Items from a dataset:
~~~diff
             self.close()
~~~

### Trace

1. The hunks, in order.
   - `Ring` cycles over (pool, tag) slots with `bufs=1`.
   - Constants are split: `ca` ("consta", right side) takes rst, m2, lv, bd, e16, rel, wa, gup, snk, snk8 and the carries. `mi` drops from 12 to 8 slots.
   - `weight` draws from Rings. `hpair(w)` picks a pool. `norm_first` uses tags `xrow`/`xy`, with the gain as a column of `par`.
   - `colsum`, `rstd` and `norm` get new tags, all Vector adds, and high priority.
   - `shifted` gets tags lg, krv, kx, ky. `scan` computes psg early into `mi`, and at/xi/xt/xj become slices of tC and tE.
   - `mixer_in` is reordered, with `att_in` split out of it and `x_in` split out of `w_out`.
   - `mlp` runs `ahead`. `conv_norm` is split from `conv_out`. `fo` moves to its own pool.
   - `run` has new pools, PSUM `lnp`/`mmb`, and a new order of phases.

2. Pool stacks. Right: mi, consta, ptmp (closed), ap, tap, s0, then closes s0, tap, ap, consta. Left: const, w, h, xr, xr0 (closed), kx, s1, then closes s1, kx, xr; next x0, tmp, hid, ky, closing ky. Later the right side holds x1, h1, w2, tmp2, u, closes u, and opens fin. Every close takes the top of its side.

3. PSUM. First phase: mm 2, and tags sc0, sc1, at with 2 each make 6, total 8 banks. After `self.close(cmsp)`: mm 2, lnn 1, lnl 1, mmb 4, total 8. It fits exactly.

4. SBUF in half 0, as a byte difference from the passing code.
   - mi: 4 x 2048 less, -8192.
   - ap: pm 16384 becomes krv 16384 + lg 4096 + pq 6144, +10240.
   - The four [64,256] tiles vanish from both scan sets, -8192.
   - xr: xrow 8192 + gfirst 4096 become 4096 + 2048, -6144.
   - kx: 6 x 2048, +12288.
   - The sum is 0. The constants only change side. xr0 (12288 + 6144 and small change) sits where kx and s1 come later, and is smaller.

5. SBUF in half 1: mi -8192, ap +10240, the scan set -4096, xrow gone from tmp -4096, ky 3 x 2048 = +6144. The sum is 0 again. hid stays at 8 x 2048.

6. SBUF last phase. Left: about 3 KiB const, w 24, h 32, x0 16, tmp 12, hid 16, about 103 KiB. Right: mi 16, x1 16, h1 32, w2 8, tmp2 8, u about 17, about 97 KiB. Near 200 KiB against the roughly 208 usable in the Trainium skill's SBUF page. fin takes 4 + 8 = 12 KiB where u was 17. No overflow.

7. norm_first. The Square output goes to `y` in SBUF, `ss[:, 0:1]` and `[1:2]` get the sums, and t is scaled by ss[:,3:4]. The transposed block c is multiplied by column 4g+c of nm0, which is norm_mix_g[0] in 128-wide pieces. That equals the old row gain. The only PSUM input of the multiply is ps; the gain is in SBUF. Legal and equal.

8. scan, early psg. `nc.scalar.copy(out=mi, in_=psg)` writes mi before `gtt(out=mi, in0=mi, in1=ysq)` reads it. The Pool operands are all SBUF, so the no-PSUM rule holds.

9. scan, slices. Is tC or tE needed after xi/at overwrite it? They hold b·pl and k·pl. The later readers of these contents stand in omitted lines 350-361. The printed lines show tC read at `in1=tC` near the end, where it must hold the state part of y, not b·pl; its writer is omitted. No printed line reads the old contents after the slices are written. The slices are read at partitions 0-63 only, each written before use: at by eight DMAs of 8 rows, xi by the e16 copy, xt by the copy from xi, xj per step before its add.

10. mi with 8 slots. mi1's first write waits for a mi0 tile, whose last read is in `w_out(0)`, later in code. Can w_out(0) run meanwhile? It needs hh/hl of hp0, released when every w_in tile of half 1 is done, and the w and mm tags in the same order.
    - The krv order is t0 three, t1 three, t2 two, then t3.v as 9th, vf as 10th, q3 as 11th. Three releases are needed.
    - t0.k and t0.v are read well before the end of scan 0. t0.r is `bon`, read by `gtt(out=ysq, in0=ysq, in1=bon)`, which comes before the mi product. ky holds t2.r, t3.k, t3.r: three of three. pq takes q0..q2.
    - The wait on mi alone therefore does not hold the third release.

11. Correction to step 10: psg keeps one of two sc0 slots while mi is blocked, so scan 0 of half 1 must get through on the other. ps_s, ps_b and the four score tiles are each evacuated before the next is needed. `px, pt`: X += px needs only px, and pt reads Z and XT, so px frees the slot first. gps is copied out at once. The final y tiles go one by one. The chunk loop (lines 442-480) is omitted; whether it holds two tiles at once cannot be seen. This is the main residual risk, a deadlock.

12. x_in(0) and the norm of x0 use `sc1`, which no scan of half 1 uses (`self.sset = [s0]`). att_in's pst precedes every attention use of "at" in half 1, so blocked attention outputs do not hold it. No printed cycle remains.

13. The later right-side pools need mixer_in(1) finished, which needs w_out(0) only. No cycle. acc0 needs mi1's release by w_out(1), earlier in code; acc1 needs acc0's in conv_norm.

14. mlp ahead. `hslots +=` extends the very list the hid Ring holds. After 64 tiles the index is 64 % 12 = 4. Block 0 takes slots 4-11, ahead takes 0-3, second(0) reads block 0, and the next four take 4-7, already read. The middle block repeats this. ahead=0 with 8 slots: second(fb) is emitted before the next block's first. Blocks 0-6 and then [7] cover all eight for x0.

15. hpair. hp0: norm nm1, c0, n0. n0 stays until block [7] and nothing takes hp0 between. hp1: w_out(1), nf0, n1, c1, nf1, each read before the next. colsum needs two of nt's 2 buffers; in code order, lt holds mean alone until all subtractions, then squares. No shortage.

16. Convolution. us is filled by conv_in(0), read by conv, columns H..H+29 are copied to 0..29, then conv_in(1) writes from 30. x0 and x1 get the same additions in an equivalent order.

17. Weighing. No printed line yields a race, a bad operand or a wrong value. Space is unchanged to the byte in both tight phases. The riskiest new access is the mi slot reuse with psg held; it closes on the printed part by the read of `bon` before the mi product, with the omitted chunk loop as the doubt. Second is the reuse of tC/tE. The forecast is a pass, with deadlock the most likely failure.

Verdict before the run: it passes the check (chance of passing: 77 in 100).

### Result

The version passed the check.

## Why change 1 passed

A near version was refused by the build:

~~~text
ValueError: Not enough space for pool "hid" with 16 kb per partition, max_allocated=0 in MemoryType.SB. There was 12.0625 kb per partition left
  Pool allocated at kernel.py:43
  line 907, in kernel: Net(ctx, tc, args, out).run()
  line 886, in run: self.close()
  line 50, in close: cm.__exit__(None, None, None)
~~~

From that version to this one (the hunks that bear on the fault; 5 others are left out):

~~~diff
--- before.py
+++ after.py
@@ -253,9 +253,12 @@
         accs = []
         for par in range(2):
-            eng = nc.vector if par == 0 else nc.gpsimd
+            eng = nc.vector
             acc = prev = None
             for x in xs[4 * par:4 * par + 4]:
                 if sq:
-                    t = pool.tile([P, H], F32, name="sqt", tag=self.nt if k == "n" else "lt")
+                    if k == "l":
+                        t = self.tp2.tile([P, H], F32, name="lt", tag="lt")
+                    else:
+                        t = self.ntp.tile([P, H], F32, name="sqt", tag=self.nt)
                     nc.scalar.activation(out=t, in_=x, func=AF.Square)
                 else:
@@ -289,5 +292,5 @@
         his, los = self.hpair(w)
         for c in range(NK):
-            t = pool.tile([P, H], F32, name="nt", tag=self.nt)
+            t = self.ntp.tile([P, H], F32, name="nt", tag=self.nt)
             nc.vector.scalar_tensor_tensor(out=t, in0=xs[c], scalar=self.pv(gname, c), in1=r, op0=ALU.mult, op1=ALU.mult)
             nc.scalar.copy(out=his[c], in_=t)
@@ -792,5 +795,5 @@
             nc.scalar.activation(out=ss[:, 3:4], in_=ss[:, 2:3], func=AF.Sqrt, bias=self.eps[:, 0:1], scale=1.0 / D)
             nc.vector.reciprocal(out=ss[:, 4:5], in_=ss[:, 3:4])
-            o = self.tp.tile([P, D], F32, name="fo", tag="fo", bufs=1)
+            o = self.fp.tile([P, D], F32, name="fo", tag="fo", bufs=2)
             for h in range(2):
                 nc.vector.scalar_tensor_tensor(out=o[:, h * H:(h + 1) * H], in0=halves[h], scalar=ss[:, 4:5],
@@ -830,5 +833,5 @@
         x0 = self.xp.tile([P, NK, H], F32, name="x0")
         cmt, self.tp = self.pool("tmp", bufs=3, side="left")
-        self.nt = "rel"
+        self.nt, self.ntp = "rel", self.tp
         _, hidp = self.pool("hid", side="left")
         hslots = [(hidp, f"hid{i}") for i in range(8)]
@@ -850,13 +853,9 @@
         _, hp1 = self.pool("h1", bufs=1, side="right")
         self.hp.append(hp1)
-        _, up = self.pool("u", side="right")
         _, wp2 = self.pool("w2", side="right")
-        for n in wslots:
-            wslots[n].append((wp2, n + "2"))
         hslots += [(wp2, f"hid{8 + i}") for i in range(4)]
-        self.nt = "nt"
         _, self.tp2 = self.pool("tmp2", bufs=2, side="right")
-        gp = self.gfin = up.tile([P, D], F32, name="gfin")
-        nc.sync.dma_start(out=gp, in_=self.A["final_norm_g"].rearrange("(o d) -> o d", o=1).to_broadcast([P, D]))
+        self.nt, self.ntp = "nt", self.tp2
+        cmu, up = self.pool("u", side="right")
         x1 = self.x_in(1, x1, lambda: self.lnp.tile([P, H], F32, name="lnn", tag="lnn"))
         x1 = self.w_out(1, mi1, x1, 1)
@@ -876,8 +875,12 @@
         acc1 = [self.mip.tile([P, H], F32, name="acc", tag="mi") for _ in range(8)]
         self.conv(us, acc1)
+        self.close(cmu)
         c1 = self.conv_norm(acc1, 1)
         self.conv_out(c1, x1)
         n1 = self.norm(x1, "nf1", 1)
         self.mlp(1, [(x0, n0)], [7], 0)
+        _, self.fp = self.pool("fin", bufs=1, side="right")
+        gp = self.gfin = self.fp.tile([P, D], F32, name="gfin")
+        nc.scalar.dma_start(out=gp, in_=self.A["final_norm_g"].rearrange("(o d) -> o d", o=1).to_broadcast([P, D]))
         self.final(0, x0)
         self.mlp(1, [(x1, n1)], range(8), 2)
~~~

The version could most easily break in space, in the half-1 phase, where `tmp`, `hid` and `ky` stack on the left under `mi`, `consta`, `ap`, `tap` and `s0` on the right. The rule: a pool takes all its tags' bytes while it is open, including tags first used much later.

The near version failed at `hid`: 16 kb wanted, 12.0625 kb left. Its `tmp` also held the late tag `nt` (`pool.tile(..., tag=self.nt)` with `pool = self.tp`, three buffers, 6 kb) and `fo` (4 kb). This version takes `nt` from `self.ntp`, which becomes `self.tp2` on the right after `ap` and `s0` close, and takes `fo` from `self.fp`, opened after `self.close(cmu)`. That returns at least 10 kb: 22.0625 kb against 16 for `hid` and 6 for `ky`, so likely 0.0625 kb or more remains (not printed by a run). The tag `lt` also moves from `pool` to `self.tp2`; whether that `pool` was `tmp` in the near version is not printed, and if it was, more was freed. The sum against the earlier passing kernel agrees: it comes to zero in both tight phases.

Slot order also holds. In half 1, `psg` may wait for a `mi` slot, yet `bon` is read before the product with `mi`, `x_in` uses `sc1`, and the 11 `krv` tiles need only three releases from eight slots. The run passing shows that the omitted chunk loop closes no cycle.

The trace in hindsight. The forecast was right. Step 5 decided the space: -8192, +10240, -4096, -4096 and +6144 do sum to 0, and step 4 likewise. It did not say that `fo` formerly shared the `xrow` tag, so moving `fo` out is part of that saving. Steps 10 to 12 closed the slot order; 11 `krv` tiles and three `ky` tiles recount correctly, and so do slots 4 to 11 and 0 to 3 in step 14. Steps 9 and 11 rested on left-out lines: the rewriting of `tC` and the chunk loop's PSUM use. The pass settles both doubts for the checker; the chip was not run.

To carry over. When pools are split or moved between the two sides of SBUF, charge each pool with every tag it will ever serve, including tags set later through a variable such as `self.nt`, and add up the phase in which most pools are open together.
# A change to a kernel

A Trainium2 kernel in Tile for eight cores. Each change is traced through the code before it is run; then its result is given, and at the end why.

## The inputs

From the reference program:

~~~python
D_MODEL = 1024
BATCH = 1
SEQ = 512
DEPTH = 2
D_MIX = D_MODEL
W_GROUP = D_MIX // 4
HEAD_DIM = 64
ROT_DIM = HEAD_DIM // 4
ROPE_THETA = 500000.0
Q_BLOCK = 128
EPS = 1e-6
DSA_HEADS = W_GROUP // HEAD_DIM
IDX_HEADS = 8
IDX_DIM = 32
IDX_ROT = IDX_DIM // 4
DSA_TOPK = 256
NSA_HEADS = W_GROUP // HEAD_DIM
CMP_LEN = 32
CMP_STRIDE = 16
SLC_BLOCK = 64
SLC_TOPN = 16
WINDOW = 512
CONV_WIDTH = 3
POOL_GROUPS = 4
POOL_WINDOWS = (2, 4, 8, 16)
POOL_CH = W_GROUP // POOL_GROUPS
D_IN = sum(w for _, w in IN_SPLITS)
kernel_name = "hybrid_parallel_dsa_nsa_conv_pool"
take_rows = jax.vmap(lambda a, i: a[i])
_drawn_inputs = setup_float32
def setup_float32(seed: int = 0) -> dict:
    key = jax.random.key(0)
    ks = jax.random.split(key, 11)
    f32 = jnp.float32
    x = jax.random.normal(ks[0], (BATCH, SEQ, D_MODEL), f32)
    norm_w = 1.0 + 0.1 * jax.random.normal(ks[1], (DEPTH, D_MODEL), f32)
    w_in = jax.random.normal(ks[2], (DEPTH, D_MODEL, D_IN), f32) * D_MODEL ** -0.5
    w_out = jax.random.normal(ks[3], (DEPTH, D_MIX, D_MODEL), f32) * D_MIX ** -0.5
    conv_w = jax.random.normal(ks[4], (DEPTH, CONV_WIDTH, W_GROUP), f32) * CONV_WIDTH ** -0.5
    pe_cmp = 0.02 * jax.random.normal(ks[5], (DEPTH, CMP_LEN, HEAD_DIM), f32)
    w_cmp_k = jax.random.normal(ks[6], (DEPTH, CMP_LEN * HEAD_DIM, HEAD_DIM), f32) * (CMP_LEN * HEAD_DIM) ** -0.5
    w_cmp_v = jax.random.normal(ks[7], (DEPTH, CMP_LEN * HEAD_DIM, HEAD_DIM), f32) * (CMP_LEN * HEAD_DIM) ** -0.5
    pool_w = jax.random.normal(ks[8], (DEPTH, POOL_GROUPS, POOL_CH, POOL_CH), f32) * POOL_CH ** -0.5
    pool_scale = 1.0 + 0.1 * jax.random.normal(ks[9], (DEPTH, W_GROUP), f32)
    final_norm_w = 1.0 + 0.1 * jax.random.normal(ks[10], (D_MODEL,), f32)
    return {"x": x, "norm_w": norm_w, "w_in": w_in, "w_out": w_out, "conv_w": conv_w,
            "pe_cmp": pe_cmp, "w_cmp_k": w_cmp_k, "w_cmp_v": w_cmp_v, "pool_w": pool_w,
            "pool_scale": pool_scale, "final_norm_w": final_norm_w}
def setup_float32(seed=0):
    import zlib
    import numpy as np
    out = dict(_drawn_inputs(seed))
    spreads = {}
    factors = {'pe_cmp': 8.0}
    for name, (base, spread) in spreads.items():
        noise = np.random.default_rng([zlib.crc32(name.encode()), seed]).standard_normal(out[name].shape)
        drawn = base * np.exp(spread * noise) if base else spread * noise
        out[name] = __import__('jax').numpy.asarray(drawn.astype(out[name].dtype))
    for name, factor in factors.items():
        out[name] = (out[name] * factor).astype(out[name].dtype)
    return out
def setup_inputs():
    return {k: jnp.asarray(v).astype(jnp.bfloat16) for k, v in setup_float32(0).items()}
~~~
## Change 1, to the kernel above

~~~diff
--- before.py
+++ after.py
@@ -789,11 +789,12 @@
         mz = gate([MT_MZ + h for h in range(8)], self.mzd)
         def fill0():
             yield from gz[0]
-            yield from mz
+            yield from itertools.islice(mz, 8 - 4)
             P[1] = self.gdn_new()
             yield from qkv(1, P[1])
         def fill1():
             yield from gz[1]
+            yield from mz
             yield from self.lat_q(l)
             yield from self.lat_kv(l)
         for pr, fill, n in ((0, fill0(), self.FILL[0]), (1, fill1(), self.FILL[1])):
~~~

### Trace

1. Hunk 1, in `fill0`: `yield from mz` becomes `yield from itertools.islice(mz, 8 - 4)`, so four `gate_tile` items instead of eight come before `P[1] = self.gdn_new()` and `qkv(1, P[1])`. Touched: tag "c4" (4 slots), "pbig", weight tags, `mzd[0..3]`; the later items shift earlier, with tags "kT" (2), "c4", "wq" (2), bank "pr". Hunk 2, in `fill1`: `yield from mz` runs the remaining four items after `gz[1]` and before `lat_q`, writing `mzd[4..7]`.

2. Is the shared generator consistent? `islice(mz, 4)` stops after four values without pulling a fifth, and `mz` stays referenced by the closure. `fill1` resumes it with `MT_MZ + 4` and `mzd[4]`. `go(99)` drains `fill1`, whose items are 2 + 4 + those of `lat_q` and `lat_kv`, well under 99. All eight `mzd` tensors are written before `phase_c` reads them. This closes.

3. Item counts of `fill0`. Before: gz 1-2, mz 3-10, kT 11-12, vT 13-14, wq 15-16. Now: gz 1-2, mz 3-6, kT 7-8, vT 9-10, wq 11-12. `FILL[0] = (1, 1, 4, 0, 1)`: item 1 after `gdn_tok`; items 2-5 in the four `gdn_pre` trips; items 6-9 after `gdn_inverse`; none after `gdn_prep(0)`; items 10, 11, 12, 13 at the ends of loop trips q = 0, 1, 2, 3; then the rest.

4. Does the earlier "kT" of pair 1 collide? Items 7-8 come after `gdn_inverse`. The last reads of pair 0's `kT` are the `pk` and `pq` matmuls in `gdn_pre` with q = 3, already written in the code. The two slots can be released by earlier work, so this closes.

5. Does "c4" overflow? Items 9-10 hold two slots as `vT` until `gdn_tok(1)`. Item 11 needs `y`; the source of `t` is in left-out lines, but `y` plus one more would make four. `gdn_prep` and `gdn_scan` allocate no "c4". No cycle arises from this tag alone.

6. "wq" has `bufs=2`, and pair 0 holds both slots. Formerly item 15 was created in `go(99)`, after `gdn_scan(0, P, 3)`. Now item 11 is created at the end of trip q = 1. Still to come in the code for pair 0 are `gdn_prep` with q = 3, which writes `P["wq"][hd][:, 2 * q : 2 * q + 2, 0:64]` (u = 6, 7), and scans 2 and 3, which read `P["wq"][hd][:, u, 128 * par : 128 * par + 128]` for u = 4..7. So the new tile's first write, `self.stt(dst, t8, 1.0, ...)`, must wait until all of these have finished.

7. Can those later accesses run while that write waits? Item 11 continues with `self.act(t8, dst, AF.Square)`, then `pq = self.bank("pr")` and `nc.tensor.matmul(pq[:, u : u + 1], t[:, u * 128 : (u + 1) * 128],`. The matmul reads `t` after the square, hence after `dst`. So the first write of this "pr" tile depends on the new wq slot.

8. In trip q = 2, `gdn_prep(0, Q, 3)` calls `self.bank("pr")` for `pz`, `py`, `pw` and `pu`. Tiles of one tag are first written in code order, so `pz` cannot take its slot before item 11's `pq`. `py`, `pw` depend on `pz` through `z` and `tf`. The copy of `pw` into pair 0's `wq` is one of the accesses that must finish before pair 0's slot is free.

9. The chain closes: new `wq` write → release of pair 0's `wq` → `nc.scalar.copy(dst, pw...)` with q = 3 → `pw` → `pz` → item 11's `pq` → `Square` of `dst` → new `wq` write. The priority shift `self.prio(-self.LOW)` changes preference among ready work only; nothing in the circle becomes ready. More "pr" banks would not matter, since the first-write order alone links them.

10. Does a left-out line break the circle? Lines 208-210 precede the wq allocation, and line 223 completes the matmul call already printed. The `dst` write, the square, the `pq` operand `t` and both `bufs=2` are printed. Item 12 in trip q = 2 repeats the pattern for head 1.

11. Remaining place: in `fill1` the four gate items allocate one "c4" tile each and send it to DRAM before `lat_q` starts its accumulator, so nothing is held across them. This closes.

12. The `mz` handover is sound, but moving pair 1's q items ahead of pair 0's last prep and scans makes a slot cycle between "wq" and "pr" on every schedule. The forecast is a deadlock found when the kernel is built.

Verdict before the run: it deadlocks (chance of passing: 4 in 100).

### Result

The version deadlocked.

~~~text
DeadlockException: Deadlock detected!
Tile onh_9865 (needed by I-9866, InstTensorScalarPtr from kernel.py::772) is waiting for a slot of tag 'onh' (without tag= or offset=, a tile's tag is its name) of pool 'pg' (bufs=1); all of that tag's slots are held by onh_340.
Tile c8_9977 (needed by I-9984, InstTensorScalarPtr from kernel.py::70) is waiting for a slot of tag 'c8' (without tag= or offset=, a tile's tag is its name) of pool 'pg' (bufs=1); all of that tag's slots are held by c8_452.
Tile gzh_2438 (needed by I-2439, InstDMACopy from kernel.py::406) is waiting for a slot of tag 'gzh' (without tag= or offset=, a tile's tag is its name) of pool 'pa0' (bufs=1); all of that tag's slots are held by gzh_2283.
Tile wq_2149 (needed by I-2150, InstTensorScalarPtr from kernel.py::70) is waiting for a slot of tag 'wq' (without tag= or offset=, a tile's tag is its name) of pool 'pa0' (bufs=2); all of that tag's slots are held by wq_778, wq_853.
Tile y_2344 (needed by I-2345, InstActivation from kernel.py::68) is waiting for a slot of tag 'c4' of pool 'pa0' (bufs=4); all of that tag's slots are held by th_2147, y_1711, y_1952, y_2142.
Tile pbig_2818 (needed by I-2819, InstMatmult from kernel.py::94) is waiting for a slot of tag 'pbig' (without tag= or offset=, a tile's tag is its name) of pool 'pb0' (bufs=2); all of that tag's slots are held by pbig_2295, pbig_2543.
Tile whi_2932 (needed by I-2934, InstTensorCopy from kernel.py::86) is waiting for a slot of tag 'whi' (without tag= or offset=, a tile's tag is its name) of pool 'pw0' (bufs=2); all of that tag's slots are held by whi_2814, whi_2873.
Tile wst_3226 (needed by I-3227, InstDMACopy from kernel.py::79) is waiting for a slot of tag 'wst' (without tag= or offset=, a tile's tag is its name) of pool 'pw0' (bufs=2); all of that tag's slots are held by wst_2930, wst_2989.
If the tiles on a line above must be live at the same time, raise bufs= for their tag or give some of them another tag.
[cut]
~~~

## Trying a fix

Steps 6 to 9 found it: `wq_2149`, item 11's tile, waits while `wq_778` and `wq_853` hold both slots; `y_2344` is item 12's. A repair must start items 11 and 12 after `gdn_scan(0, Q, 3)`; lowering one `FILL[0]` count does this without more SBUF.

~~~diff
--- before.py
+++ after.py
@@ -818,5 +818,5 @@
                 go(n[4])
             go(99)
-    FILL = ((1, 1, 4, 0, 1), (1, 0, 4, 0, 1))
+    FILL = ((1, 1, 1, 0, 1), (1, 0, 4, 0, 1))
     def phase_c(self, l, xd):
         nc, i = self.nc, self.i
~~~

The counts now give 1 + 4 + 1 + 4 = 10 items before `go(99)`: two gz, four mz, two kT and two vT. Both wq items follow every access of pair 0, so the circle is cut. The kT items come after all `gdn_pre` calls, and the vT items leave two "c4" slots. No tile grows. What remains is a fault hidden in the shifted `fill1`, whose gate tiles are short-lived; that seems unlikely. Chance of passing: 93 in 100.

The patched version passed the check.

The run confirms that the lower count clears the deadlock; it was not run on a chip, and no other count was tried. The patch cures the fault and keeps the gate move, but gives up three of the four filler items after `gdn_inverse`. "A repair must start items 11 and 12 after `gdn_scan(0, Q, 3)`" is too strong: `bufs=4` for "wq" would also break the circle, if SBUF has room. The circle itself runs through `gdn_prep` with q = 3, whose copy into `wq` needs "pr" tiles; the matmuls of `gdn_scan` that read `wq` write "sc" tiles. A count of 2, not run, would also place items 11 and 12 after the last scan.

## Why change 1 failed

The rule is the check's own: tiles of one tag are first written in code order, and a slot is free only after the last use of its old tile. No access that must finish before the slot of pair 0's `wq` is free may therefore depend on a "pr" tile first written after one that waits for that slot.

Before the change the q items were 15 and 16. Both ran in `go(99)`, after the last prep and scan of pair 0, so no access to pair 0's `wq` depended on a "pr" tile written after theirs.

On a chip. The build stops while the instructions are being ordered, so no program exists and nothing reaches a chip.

**TASK DETAILS**
Report how many lines of the data above hold the string "copied". Nothing else belongs in the answer.

**ANSWER**
2